▶ [PROVIDED MATERIAL]:
______
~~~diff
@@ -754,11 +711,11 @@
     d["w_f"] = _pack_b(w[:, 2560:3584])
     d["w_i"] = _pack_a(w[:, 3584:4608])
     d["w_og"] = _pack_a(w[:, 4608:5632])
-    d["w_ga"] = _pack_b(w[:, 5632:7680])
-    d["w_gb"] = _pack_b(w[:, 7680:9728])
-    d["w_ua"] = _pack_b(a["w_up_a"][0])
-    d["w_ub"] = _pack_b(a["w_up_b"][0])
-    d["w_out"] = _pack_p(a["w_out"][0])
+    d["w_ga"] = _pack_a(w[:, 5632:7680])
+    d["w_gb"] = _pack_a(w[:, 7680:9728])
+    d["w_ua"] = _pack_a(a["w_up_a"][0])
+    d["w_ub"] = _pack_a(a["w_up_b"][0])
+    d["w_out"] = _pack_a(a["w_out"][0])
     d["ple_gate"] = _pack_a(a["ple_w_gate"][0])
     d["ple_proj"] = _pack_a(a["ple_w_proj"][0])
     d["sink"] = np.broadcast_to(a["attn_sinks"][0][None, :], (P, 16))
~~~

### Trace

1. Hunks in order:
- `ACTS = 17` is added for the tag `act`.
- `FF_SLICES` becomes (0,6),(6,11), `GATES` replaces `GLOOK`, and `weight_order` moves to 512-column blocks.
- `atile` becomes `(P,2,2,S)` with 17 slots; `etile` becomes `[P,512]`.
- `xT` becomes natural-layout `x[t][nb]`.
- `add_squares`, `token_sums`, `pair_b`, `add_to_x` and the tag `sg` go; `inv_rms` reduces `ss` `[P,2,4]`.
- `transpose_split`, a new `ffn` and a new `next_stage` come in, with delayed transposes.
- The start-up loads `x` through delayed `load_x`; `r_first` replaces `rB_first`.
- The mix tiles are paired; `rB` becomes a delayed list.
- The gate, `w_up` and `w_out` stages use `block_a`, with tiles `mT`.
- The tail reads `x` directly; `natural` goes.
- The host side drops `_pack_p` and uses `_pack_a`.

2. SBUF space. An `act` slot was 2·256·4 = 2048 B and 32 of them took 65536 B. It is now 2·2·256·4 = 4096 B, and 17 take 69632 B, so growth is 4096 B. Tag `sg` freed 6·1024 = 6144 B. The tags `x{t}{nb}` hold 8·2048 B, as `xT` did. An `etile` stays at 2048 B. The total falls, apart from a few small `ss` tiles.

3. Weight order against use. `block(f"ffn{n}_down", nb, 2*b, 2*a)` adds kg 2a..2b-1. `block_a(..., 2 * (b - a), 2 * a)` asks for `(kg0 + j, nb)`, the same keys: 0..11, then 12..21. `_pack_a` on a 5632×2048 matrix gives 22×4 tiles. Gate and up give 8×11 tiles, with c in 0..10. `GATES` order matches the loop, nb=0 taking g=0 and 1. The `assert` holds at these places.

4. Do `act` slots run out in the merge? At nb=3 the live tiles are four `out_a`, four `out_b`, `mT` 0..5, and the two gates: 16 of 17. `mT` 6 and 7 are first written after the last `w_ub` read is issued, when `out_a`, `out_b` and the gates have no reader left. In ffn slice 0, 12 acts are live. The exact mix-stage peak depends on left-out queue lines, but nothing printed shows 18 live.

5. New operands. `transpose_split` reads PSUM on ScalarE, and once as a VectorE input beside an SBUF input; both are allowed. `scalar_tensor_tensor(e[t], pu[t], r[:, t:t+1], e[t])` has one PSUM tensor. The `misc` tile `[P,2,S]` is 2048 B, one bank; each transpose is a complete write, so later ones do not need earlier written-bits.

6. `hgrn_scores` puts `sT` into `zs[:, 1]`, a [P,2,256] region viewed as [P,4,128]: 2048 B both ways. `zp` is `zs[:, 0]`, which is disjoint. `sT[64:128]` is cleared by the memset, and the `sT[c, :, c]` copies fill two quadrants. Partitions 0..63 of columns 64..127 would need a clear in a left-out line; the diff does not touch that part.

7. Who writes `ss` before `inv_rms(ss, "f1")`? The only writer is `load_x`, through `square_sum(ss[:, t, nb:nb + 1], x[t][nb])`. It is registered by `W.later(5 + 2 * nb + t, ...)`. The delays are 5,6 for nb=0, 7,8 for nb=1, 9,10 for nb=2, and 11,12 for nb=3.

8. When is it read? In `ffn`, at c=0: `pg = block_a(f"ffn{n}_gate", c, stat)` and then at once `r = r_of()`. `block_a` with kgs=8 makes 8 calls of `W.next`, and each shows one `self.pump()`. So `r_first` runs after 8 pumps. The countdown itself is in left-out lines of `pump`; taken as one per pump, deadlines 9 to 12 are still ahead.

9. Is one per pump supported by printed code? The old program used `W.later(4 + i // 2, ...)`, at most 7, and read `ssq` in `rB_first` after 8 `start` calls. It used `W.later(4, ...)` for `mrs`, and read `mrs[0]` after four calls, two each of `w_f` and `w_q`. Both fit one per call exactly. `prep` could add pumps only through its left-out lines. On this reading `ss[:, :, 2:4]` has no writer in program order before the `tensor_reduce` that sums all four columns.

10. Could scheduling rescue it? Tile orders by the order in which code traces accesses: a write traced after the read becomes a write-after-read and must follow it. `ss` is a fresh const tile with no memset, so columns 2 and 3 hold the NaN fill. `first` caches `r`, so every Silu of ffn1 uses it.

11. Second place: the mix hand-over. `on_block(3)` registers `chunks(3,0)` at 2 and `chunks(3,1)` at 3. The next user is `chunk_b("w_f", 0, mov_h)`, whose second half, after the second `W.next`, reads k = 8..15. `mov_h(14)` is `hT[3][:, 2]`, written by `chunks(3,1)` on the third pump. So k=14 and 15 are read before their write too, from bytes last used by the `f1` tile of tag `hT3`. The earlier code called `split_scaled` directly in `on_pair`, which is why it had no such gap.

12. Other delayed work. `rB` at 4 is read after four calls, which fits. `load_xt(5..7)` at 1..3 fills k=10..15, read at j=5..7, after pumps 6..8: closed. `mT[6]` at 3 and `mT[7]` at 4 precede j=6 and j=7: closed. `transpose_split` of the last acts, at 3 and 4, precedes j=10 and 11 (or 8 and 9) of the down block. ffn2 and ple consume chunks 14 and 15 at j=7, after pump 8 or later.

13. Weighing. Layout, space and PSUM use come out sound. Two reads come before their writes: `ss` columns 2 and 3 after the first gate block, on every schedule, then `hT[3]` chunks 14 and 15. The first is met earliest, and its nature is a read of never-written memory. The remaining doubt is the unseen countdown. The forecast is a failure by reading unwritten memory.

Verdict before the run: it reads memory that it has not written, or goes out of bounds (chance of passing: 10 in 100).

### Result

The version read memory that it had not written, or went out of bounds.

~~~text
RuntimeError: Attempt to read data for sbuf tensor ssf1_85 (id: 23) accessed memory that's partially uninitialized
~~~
______
▶ [TASK DESCRIPTION]:
In full and without change, transcribe the entries.

▶ [WRITTEN SOLUTION]:
~~~diff
@@ -754,11 +711,11 @@
     d["w_f"] = _pack_b(w[:, 2560:3584])
     d["w_i"] = _pack_a(w[:, 3584:4608])
     d["w_og"] = _pack_a(w[:, 4608:5632])
-    d["w_ga"] = _pack_b(w[:, 5632:7680])
-    d["w_gb"] = _pack_b(w[:, 7680:9728])
-    d["w_ua"] = _pack_b(a["w_up_a"][0])
-    d["w_ub"] = _pack_b(a["w_up_b"][0])
-    d["w_out"] = _pack_p(a["w_out"][0])
+    d["w_ga"] = _pack_a(w[:, 5632:7680])
+    d["w_gb"] = _pack_a(w[:, 7680:9728])
+    d["w_ua"] = _pack_a(a["w_up_a"][0])
+    d["w_ub"] = _pack_a(a["w_up_b"][0])
+    d["w_out"] = _pack_a(a["w_out"][0])
     d["ple_gate"] = _pack_a(a["ple_w_gate"][0])
     d["ple_proj"] = _pack_a(a["ple_w_proj"][0])
     d["sink"] = np.broadcast_to(a["attn_sinks"][0][None, :], (P, 16))
~~~

### Trace

1. Hunks in order:
- `ACTS = 17` is added for the tag `act`.
- `FF_SLICES` becomes (0,6),(6,11), `GATES` replaces `GLOOK`, and `weight_order` moves to 512-column blocks.
- `atile` becomes `(P,2,2,S)` with 17 slots; `etile` becomes `[P,512]`.
- `xT` becomes natural-layout `x[t][nb]`.
- `add_squares`, `token_sums`, `pair_b`, `add_to_x` and the tag `sg` go; `inv_rms` reduces `ss` `[P,2,4]`.
- `transpose_split`, a new `ffn` and a new `next_stage` come in, with delayed transposes.
- The start-up loads `x` through delayed `load_x`; `r_first` replaces `rB_first`.
- The mix tiles are paired; `rB` becomes a delayed list.
- The gate, `w_up` and `w_out` stages use `block_a`, with tiles `mT`.
- The tail reads `x` directly; `natural` goes.
- The host side drops `_pack_p` and uses `_pack_a`.

2. SBUF space. An `act` slot was 2·256·4 = 2048 B and 32 of them took 65536 B. It is now 2·2·256·4 = 4096 B, and 17 take 69632 B, so growth is 4096 B. Tag `sg` freed 6·1024 = 6144 B. The tags `x{t}{nb}` hold 8·2048 B, as `xT` did. An `etile` stays at 2048 B. The total falls, apart from a few small `ss` tiles.

3. Weight order against use. `block(f"ffn{n}_down", nb, 2*b, 2*a)` adds kg 2a..2b-1. `block_a(..., 2 * (b - a), 2 * a)` asks for `(kg0 + j, nb)`, the same keys: 0..11, then 12..21. `_pack_a` on a 5632×2048 matrix gives 22×4 tiles. Gate and up give 8×11 tiles, with c in 0..10. `GATES` order matches the loop, nb=0 taking g=0 and 1. The `assert` holds at these places.

4. Do `act` slots run out in the merge? At nb=3 the live tiles are four `out_a`, four `out_b`, `mT` 0..5, and the two gates: 16 of 17. `mT` 6 and 7 are first written after the last `w_ub` read is issued, when `out_a`, `out_b` and the gates have no reader left. In ffn slice 0, 12 acts are live. The exact mix-stage peak depends on left-out queue lines, but nothing printed shows 18 live.

5. New operands. `transpose_split` reads PSUM on ScalarE, and once as a VectorE input beside an SBUF input; both are allowed. `scalar_tensor_tensor(e[t], pu[t], r[:, t:t+1], e[t])` has one PSUM tensor. The `misc` tile `[P,2,S]` is 2048 B, one bank; each transpose is a complete write, so later ones do not need earlier written-bits.

6. `hgrn_scores` puts `sT` into `zs[:, 1]`, a [P,2,256] region viewed as [P,4,128]: 2048 B both ways. `zp` is `zs[:, 0]`, which is disjoint. `sT[64:128]` is cleared by the memset, and the `sT[c, :, c]` copies fill two quadrants. Partitions 0..63 of columns 64..127 would need a clear in a left-out line; the diff does not touch that part.

7. Who writes `ss` before `inv_rms(ss, "f1")`? The only writer is `load_x`, through `square_sum(ss[:, t, nb:nb + 1], x[t][nb])`. It is registered by `W.later(5 + 2 * nb + t, ...)`. The delays are 5,6 for nb=0, 7,8 for nb=1, 9,10 for nb=2, and 11,12 for nb=3.

8. When is it read? In `ffn`, at c=0: `pg = block_a(f"ffn{n}_gate", c, stat)` and then at once `r = r_of()`. `block_a` with kgs=8 makes 8 calls of `W.next`, and each shows one `self.pump()`. So `r_first` runs after 8 pumps. The countdown itself is in left-out lines of `pump`; taken as one per pump, deadlines 9 to 12 are still ahead.

9. Is one per pump supported by printed code? The old program used `W.later(4 + i // 2, ...)`, at most 7, and read `ssq` in `rB_first` after 8 `start` calls. It used `W.later(4, ...)` for `mrs`, and read `mrs[0]` after four calls, two each of `w_f` and `w_q`. Both fit one per call exactly. `prep` could add pumps only through its left-out lines. On this reading `ss[:, :, 2:4]` has no writer in program order before the `tensor_reduce` that sums all four columns.

10. Could scheduling rescue it? Tile orders by the order in which code traces accesses: a write traced after the read becomes a write-after-read and must follow it. `ss` is a fresh const tile with no memset, so columns 2 and 3 hold the NaN fill. `first` caches `r`, so every Silu of ffn1 uses it.

11. Second place: the mix hand-over. `on_block(3)` registers `chunks(3,0)` at 2 and `chunks(3,1)` at 3. The next user is `chunk_b("w_f", 0, mov_h)`, whose second half, after the second `W.next`, reads k = 8..15. `mov_h(14)` is `hT[3][:, 2]`, written by `chunks(3,1)` on the third pump. So k=14 and 15 are read before their write too, from bytes last used by the `f1` tile of tag `hT3`. The earlier code called `split_scaled` directly in `on_pair`, which is why it had no such gap.

12. Other delayed work. `rB` at 4 is read after four calls, which fits. `load_xt(5..7)` at 1..3 fills k=10..15, read at j=5..7, after pumps 6..8: closed. `mT[6]` at 3 and `mT[7]` at 4 precede j=6 and j=7: closed. `transpose_split` of the last acts, at 3 and 4, precedes j=10 and 11 (or 8 and 9) of the down block. ffn2 and ple consume chunks 14 and 15 at j=7, after pump 8 or later.

13. Weighing. Layout, space and PSUM use come out sound. Two reads come before their writes: `ss` columns 2 and 3 after the first gate block, on every schedule, then `hT[3]` chunks 14 and 15. The first is met earliest, and its nature is a read of never-written memory. The remaining doubt is the unseen countdown. The forecast is a failure by reading unwritten memory.

Verdict before the run: it reads memory that it has not written, or goes out of bounds (chance of passing: 10 in 100).

### Result

The version read memory that it had not written, or went out of bounds.

~~~text
RuntimeError: Attempt to read data for sbuf tensor ssf1_85 (id: 23) accessed memory that's partially uninitialized
~~~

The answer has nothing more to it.